PROBLEM STATEMENT: Examine each line of the data. Copy those that contain the string "xblk".
*** DATA FOR THE TASK ***
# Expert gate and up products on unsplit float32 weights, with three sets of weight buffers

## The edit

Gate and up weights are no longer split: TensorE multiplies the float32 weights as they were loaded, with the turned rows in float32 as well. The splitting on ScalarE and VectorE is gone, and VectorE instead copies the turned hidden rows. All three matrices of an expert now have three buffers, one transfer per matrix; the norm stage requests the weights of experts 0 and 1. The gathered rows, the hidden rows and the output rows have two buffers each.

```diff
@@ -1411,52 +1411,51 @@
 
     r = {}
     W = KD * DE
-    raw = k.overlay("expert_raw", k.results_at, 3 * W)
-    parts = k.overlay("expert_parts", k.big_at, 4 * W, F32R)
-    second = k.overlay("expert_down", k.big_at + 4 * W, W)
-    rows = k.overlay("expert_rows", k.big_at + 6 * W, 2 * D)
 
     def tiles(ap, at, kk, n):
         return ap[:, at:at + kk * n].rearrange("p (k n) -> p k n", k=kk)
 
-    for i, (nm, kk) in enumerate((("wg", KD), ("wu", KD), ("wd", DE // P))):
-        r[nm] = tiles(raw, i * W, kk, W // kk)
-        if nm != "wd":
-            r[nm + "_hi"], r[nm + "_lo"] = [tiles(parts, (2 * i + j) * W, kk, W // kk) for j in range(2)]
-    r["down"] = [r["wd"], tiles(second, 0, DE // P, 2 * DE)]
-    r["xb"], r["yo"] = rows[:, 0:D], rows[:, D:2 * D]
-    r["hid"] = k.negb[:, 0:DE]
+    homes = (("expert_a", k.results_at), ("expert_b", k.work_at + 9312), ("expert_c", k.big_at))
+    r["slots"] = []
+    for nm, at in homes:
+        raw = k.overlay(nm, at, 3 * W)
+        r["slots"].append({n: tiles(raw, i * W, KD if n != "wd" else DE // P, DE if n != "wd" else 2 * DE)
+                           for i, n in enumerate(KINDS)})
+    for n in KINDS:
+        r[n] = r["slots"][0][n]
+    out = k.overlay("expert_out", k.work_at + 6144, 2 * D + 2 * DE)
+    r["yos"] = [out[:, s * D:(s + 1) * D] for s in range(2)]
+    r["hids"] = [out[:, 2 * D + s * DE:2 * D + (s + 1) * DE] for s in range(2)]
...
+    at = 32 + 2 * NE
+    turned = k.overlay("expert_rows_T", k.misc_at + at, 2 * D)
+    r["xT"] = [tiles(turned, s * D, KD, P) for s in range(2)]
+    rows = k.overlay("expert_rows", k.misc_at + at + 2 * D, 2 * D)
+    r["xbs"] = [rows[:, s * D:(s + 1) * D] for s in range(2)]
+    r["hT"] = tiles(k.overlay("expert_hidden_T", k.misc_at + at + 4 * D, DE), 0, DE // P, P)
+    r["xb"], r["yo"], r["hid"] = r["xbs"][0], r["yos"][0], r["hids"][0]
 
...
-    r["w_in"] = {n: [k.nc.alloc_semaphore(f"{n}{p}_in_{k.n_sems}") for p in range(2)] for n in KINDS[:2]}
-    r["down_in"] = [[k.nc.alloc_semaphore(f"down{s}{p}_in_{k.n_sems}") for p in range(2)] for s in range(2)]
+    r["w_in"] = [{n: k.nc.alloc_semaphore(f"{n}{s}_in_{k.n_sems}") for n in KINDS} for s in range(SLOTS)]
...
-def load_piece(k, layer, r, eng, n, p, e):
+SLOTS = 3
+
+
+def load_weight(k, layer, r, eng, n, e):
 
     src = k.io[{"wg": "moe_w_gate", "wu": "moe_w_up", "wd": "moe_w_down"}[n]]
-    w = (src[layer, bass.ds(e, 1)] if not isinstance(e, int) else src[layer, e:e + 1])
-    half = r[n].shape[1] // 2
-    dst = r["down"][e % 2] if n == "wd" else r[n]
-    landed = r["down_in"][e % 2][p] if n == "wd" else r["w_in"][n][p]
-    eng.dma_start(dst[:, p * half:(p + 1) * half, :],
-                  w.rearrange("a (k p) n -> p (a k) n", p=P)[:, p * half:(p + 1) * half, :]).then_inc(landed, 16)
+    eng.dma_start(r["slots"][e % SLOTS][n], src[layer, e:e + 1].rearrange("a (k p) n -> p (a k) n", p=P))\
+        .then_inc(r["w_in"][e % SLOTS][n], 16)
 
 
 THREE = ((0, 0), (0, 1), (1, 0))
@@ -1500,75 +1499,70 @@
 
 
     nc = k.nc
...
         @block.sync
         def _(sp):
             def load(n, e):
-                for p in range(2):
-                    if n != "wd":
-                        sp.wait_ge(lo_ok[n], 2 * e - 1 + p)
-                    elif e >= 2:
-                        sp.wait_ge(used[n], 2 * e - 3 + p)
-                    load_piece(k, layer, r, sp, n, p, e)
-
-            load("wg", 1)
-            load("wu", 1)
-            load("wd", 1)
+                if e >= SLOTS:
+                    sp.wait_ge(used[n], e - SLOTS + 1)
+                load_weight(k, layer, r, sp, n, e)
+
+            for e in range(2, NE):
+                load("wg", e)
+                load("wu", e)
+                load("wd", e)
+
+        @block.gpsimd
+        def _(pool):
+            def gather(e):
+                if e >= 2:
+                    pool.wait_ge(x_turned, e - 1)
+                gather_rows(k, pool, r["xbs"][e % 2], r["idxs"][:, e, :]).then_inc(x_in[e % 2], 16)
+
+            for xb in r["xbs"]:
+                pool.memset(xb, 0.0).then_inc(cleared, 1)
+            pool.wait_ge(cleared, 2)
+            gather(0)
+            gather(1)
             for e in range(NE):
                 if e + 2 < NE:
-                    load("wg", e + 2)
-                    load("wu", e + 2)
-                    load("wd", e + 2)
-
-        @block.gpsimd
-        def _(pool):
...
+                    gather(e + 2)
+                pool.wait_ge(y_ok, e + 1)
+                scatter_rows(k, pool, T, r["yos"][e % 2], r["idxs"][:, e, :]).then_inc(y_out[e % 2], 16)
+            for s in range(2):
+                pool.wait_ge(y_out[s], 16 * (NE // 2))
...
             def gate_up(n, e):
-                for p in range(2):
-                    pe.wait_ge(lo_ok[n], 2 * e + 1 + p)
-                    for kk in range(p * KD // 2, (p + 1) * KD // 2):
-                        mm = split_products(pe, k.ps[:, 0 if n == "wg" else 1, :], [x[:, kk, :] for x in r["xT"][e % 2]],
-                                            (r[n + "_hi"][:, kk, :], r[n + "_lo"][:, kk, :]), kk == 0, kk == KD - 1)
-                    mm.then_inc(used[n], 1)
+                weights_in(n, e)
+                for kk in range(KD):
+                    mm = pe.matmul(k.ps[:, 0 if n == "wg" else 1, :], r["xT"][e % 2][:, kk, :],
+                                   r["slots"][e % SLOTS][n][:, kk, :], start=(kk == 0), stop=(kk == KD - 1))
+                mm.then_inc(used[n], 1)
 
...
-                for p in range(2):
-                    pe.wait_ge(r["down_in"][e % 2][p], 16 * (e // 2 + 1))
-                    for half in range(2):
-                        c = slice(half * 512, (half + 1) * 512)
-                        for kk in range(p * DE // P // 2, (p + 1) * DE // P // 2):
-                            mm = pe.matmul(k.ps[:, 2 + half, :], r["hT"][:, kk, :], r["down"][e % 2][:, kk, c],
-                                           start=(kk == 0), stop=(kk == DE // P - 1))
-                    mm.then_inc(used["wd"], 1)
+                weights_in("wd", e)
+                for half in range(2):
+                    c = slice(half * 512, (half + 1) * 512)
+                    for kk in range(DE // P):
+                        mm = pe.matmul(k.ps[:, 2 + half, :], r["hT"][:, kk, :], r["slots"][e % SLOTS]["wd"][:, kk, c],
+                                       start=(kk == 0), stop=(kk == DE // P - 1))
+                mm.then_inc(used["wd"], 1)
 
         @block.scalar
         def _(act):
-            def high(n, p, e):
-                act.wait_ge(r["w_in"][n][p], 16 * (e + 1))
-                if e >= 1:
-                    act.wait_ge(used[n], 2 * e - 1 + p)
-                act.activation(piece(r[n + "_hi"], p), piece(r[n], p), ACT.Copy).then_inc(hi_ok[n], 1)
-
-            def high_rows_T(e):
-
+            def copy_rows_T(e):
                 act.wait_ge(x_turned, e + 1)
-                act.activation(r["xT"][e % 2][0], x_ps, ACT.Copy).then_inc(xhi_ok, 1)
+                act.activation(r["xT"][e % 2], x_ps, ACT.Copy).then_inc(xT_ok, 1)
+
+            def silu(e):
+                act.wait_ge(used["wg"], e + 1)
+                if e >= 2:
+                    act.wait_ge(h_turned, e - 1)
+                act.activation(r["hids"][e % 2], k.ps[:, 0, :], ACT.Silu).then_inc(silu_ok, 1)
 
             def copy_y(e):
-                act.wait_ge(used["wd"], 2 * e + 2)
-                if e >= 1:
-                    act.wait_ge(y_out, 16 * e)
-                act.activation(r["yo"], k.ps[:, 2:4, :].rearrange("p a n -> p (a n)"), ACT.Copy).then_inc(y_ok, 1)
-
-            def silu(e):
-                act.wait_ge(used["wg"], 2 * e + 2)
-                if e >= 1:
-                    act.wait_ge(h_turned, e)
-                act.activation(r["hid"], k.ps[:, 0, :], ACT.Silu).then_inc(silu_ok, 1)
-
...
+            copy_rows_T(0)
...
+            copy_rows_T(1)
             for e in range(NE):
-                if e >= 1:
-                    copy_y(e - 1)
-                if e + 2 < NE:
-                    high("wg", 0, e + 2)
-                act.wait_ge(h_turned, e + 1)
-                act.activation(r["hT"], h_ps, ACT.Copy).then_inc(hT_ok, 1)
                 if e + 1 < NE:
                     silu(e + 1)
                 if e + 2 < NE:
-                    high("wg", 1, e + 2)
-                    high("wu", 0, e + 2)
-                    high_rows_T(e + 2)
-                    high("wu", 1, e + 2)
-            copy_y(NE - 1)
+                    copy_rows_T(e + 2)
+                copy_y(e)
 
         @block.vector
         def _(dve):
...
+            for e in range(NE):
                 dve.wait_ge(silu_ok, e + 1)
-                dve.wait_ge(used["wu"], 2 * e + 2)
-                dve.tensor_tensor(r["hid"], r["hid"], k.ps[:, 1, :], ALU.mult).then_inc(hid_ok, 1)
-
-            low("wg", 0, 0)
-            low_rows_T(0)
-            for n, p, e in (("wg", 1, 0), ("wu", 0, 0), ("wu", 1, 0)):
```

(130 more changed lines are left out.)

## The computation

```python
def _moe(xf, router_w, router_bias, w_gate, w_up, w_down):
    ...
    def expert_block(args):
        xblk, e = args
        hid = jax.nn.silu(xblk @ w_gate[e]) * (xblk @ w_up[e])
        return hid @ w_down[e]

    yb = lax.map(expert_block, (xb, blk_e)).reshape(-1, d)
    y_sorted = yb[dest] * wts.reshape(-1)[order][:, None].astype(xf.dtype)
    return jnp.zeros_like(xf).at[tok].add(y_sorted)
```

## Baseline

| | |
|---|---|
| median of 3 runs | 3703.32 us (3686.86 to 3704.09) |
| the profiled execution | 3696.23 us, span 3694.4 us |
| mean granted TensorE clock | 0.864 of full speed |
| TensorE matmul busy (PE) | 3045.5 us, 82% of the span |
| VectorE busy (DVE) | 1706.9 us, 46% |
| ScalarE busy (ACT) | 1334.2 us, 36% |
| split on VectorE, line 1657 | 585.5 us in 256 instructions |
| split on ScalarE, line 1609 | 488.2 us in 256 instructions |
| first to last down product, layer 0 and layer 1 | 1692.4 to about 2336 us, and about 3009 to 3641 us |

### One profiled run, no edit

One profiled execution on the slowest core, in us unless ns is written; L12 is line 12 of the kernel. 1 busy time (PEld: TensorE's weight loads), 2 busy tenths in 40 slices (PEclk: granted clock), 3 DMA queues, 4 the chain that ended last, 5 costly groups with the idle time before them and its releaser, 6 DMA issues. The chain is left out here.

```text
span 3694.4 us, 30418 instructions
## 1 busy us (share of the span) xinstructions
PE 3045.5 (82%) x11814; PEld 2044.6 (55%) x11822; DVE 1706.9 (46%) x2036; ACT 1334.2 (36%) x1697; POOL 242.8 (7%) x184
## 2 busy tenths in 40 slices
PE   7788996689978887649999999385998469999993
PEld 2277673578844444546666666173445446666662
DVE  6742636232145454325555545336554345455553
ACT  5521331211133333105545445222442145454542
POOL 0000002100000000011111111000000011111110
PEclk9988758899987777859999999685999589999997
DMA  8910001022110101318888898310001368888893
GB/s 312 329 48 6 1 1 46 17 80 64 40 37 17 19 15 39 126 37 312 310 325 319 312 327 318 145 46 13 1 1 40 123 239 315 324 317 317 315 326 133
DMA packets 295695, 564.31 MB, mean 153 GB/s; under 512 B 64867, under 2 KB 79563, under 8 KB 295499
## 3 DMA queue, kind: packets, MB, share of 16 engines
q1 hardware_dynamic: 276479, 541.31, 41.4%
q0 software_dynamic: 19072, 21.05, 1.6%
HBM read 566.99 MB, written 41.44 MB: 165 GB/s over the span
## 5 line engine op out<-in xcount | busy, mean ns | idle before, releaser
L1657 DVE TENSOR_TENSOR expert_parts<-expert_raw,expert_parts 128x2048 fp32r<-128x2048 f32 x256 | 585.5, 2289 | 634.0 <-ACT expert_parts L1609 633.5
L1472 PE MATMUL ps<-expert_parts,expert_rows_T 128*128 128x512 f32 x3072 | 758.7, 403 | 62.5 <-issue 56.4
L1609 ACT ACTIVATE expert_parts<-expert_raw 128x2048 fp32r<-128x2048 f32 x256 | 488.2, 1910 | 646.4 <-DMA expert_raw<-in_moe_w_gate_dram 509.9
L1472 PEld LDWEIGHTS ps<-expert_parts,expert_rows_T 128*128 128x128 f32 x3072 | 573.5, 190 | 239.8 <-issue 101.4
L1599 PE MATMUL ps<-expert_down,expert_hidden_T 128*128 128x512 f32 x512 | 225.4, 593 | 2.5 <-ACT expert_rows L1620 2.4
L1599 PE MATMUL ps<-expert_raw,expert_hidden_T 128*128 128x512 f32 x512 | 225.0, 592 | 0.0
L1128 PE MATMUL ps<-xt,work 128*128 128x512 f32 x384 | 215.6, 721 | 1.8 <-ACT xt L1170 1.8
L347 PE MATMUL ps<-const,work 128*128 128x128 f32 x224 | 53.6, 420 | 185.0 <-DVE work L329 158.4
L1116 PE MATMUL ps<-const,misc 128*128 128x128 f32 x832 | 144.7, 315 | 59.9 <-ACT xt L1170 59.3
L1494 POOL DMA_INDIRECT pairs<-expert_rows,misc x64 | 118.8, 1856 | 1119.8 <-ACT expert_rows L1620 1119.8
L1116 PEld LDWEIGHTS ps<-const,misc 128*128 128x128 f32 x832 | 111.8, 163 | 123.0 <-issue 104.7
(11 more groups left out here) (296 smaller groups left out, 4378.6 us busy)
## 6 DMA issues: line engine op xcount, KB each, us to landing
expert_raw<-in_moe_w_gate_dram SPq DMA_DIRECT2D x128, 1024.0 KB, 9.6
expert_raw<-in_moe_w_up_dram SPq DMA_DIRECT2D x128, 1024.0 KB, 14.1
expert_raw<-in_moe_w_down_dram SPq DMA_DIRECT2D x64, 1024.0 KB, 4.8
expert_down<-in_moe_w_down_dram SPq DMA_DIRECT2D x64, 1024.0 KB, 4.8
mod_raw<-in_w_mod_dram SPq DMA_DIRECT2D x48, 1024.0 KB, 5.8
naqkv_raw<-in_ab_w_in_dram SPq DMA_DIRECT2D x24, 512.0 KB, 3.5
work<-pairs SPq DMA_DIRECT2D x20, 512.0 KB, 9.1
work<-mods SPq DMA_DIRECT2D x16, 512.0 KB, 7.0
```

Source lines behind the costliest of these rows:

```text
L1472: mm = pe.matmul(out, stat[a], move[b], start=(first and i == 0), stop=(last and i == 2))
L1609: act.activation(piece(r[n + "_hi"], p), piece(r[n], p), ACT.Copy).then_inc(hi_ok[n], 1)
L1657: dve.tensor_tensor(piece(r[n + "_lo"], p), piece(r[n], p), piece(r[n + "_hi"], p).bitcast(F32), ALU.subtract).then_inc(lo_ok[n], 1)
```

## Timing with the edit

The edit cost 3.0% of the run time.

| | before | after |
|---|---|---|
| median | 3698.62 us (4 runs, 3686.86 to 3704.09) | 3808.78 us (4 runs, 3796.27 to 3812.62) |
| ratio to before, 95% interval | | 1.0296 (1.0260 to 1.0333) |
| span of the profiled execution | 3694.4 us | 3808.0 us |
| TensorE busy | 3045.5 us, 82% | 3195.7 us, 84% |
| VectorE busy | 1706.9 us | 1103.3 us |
***
TASK SOLUTION:
        xblk, e = args
        hid = jax.nn.silu(xblk @ w_gate[e]) * (xblk @ w_up[e])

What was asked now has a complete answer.